-------- DATA LISTING
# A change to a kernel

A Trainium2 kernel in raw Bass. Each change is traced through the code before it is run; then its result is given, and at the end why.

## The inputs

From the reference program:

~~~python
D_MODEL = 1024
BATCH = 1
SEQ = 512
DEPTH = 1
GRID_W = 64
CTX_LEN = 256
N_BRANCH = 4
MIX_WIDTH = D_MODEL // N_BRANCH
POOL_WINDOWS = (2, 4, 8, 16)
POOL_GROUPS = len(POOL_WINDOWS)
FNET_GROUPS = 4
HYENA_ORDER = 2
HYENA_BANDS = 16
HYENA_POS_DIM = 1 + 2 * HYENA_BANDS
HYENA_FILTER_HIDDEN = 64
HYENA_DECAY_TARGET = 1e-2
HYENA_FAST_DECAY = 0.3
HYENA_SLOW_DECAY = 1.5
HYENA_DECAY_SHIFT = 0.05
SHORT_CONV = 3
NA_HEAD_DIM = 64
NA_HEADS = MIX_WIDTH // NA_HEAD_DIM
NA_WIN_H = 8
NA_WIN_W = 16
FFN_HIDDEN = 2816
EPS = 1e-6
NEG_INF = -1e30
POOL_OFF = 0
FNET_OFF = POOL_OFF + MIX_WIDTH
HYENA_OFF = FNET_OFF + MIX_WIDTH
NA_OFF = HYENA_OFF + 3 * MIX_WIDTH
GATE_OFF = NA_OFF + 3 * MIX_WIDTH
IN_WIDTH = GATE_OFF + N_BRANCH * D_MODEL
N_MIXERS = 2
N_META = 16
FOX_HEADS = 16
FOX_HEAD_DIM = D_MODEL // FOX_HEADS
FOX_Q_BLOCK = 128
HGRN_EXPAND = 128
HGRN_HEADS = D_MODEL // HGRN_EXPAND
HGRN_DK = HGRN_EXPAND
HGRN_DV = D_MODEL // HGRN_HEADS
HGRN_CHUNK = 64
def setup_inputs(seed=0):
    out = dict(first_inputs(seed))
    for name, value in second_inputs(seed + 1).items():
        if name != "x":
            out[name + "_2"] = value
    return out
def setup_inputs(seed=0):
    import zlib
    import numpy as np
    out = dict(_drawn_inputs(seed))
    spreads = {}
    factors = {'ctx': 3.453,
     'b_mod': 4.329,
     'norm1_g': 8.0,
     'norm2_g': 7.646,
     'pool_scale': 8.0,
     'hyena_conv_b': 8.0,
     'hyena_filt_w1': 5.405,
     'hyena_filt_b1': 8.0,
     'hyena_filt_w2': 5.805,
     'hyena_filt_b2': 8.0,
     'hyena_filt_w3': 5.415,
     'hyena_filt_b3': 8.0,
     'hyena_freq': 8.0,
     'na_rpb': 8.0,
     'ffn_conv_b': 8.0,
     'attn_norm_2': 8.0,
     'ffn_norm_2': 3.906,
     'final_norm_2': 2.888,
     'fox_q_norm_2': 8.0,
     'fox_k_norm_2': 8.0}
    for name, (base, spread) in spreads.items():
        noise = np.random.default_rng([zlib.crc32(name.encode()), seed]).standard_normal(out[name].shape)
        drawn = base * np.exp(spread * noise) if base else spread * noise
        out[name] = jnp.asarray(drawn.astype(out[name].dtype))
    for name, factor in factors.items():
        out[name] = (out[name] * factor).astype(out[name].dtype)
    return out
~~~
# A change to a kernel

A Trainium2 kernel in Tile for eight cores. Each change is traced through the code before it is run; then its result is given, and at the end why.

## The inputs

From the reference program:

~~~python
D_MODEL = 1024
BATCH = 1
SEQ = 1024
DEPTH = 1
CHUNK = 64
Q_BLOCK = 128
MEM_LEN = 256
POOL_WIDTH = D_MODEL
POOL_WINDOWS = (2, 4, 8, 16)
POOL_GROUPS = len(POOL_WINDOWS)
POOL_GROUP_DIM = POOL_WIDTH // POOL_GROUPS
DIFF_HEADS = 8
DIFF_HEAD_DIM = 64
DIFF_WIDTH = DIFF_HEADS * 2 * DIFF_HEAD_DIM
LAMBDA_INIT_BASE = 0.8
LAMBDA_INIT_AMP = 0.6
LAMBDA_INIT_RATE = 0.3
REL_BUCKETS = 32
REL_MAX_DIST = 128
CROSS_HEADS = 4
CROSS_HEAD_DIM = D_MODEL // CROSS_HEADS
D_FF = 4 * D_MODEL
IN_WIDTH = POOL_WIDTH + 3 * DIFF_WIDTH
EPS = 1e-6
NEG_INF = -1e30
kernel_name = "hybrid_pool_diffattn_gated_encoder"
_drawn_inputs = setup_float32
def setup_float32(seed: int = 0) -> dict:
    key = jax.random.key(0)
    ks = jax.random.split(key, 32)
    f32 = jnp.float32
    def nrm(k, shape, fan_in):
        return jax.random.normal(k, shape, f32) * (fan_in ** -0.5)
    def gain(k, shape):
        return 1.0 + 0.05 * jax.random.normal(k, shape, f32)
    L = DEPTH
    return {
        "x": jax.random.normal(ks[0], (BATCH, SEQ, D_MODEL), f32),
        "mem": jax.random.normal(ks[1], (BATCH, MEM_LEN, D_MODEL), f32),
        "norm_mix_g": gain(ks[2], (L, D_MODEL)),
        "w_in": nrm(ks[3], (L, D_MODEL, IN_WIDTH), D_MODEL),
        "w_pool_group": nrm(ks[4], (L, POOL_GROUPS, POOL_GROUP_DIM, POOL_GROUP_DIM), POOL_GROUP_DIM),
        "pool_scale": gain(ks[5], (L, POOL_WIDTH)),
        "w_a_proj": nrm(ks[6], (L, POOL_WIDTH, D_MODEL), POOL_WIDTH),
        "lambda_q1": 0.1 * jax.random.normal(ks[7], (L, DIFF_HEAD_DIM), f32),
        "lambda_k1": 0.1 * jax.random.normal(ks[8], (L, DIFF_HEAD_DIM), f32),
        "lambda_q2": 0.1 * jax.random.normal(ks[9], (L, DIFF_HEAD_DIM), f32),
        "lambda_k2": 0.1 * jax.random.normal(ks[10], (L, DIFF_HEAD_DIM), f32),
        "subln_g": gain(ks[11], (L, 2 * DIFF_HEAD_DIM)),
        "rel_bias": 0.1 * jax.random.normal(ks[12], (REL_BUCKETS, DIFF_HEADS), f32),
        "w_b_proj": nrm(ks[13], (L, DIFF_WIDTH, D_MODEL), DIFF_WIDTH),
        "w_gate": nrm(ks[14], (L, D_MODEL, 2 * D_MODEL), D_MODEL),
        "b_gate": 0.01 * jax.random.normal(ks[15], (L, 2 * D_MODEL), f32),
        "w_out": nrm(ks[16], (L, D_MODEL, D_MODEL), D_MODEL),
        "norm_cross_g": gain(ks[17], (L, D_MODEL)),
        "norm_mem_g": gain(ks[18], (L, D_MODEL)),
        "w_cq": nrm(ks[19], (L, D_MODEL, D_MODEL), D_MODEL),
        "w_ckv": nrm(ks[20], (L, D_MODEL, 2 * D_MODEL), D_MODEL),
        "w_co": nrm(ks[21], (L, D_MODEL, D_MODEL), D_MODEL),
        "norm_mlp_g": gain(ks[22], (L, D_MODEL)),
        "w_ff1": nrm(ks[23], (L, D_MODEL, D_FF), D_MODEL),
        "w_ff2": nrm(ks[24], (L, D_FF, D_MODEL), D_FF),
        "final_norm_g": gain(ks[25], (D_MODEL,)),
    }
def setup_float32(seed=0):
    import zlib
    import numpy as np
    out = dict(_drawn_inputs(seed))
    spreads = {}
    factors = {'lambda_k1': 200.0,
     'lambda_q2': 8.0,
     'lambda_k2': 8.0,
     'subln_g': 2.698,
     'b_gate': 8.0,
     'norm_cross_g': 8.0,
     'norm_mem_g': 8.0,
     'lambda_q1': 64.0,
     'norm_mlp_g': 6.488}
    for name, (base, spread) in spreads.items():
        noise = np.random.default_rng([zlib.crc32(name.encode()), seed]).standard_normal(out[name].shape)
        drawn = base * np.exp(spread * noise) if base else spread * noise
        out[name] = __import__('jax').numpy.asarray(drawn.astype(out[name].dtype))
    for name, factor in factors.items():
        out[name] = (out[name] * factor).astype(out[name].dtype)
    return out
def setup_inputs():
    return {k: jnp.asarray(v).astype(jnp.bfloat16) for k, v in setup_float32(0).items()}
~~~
----------------
INSTRUCTIONS TO FOLLOW:
Set down exactly the lines that begin the records and continue through the line bearing "N_BRANCH = 4"; include both ends.

RESULT FOR THIS TASK:
# A change to a kernel

A Trainium2 kernel in raw Bass. Each change is traced through the code before it is run; then its result is given, and at the end why.

## The inputs

From the reference program:

~~~python
D_MODEL = 1024
BATCH = 1
SEQ = 512
DEPTH = 1
GRID_W = 64
CTX_LEN = 256
N_BRANCH = 4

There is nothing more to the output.